Data records:
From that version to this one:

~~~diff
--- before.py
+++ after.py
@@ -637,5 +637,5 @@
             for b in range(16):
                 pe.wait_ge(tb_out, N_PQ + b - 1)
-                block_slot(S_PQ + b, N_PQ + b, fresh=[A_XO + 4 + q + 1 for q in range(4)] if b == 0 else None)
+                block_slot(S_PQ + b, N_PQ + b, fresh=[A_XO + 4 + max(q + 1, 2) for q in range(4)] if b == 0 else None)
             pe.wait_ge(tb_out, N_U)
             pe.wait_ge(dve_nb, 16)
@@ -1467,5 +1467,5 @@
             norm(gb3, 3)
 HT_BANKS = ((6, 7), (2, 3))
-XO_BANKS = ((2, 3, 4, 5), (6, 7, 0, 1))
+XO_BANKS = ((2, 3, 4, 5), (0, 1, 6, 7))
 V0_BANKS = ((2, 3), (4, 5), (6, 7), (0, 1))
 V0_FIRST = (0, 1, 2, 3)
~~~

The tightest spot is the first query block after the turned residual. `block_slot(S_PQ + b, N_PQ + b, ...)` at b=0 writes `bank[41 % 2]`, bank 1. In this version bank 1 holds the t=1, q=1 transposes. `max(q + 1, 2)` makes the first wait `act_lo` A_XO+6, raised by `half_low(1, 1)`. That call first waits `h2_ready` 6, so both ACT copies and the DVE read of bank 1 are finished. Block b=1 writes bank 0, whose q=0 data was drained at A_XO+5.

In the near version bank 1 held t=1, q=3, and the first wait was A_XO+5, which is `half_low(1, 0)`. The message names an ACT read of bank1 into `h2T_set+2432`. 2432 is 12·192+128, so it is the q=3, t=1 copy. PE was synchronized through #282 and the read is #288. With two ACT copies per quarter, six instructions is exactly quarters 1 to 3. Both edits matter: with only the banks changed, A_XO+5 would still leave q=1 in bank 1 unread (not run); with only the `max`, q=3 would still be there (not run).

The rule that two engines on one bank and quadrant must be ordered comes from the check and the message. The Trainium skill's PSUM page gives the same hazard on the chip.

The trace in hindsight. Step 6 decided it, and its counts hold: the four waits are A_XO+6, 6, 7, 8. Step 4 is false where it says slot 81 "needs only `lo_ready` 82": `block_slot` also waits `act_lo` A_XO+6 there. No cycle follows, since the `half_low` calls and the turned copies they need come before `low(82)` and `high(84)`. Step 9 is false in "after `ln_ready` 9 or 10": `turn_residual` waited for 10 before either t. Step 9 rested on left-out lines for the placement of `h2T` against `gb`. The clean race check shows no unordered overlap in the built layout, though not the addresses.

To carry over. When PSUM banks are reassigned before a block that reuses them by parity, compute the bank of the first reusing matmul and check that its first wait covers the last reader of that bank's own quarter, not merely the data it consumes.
...
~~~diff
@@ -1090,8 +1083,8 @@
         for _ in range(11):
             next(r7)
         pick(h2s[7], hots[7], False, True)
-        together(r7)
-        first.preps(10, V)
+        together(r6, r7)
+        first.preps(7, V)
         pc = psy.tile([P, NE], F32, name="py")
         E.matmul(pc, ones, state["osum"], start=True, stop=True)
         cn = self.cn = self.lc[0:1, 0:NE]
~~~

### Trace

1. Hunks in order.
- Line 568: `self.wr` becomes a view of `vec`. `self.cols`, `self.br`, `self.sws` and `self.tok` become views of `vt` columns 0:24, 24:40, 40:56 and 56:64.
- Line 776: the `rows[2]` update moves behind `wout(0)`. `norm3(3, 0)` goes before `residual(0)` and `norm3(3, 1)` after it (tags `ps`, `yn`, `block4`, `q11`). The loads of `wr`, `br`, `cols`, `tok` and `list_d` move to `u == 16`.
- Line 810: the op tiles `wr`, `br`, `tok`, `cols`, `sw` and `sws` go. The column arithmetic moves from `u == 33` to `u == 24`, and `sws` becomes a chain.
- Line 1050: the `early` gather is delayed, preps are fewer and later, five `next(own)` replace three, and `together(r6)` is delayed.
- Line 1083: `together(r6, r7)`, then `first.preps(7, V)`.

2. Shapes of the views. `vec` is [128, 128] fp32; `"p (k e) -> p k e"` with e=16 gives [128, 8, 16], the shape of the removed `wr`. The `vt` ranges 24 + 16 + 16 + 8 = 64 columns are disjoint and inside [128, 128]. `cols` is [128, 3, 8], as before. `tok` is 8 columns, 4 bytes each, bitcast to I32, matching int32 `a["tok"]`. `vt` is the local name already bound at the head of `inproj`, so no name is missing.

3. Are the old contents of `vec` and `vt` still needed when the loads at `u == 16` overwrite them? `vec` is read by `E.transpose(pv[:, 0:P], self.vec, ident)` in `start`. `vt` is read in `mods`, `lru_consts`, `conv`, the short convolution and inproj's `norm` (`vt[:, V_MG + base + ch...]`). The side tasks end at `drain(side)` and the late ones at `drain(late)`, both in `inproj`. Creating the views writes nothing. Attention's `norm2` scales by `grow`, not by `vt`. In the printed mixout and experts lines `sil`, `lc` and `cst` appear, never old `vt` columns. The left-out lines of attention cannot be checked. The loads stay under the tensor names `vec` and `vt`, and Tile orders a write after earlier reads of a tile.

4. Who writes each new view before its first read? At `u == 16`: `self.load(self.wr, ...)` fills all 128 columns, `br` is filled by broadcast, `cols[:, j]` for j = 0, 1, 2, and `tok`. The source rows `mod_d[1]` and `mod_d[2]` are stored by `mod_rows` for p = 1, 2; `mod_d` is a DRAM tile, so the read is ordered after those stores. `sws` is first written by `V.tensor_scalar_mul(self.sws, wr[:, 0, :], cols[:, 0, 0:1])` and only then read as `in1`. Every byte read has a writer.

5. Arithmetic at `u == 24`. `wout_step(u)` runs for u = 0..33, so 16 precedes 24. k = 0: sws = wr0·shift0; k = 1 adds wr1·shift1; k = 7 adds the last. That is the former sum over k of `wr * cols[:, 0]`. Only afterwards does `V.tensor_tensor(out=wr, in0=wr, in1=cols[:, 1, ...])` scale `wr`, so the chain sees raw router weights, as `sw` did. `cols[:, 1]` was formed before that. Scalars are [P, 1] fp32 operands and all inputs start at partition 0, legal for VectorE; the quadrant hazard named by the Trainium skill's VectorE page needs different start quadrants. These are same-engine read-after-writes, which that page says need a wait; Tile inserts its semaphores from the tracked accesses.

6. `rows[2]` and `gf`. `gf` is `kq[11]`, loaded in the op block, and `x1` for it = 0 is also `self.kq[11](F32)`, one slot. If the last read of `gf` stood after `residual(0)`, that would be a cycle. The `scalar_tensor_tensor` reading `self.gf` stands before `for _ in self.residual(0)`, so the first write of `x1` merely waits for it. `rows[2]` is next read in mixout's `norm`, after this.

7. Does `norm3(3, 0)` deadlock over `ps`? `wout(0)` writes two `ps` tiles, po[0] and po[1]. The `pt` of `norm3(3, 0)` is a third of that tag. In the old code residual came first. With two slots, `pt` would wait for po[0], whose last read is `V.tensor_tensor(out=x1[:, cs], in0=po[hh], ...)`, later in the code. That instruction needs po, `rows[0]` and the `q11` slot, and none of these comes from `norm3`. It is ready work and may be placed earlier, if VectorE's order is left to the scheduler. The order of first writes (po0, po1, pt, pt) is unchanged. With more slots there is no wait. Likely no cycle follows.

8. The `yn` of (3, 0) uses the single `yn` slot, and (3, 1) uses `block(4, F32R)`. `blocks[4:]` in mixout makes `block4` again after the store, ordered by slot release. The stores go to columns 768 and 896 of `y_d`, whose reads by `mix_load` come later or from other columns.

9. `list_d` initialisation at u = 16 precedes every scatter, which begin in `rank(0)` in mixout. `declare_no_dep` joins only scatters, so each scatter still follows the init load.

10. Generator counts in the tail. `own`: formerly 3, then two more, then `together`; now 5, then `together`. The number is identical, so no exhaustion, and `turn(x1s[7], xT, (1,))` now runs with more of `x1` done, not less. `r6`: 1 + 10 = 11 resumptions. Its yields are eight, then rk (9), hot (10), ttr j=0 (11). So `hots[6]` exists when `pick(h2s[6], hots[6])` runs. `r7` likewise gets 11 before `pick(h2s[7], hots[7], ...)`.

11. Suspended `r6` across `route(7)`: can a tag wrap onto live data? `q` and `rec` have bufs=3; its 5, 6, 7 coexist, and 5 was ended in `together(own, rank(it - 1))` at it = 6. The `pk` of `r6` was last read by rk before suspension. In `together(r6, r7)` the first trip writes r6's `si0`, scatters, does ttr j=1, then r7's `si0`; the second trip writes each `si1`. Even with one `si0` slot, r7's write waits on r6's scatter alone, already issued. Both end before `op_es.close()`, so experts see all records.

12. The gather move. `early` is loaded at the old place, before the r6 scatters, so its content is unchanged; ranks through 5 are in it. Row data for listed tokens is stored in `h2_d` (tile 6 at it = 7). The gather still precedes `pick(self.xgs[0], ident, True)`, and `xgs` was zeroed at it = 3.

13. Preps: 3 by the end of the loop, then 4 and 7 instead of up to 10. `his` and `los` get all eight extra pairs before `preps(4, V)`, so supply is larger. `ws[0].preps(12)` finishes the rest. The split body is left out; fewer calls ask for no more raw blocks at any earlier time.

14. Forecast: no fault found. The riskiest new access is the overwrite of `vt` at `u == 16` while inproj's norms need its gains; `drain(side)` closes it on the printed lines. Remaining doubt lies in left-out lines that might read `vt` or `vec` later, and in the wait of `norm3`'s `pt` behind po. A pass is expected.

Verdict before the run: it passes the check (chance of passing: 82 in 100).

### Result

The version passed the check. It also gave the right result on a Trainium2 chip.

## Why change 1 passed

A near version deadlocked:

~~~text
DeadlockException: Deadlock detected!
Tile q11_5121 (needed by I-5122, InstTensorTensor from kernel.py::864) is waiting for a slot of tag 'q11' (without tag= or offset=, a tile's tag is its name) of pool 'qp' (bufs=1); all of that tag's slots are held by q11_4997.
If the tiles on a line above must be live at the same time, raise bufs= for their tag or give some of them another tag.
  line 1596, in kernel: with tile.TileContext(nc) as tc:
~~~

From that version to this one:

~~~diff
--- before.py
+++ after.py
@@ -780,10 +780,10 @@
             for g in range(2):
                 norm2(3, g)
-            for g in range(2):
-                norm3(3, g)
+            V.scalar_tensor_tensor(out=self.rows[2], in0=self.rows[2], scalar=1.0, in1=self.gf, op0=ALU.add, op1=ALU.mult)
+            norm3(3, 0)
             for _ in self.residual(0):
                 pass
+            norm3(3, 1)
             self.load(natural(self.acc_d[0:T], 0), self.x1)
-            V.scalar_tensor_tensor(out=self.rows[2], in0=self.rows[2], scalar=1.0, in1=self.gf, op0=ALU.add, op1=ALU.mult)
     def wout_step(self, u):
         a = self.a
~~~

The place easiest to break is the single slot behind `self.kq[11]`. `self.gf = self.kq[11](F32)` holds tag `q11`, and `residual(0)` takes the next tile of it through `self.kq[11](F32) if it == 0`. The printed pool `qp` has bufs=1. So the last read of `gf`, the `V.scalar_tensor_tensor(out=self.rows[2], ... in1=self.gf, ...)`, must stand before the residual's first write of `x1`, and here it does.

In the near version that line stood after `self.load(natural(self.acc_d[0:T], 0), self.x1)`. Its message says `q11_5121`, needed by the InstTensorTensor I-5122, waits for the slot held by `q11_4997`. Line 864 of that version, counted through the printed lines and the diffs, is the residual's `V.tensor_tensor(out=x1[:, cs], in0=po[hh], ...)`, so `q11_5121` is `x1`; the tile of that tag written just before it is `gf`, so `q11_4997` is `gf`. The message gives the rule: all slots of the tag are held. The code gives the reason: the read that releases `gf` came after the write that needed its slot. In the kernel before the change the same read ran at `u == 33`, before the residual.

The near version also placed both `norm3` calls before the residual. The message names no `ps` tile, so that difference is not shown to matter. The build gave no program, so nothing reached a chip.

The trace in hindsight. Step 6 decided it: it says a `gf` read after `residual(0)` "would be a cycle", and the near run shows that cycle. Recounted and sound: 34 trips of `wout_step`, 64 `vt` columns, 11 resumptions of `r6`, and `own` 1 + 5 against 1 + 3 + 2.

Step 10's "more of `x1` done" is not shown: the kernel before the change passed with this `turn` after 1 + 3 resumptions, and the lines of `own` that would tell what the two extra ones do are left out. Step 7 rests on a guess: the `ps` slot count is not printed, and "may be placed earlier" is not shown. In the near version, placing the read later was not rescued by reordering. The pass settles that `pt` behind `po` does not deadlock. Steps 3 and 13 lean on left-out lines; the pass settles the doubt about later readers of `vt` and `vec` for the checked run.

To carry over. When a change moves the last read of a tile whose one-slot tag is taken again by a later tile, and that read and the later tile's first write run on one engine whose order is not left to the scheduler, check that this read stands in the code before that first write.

> [PROBLEM]: Please output exactly the lines between the one holding "loaded in the" and the one holding "the init load." in the records above, inclusive, and nothing more.

> [SOLUTION TO THIS PROBLEM]:
6. `rows[2]` and `gf`. `gf` is `kq[11]`, loaded in the op block, and `x1` for it = 0 is also `self.kq[11](F32)`, one slot. If the last read of `gf` stood after `residual(0)`, that would be a cycle. The `scalar_tensor_tensor` reading `self.gf` stands before `for _ in self.residual(0)`, so the first write of `x1` merely waits for it. `rows[2]` is next read in mixout's `norm`, after this.

7. Does `norm3(3, 0)` deadlock over `ps`? `wout(0)` writes two `ps` tiles, po[0] and po[1]. The `pt` of `norm3(3, 0)` is a third of that tag. In the old code residual came first. With two slots, `pt` would wait for po[0], whose last read is `V.tensor_tensor(out=x1[:, cs], in0=po[hh], ...)`, later in the code. That instruction needs po, `rows[0]` and the `q11` slot, and none of these comes from `norm3`. It is ready work and may be placed earlier, if VectorE's order is left to the scheduler. The order of first writes (po0, po1, pt, pt) is unchanged. With more slots there is no wait. Likely no cycle follows.

8. The `yn` of (3, 0) uses the single `yn` slot, and (3, 1) uses `block(4, F32R)`. `blocks[4:]` in mixout makes `block4` again after the store, ordered by slot release. The stores go to columns 768 and 896 of `y_d`, whose reads by `mix_load` come later or from other columns.

9. `list_d` initialisation at u = 16 precedes every scatter, which begin in `rank(0)` in mixout. `declare_no_dep` joins only scatters, so each scatter still follows the init load.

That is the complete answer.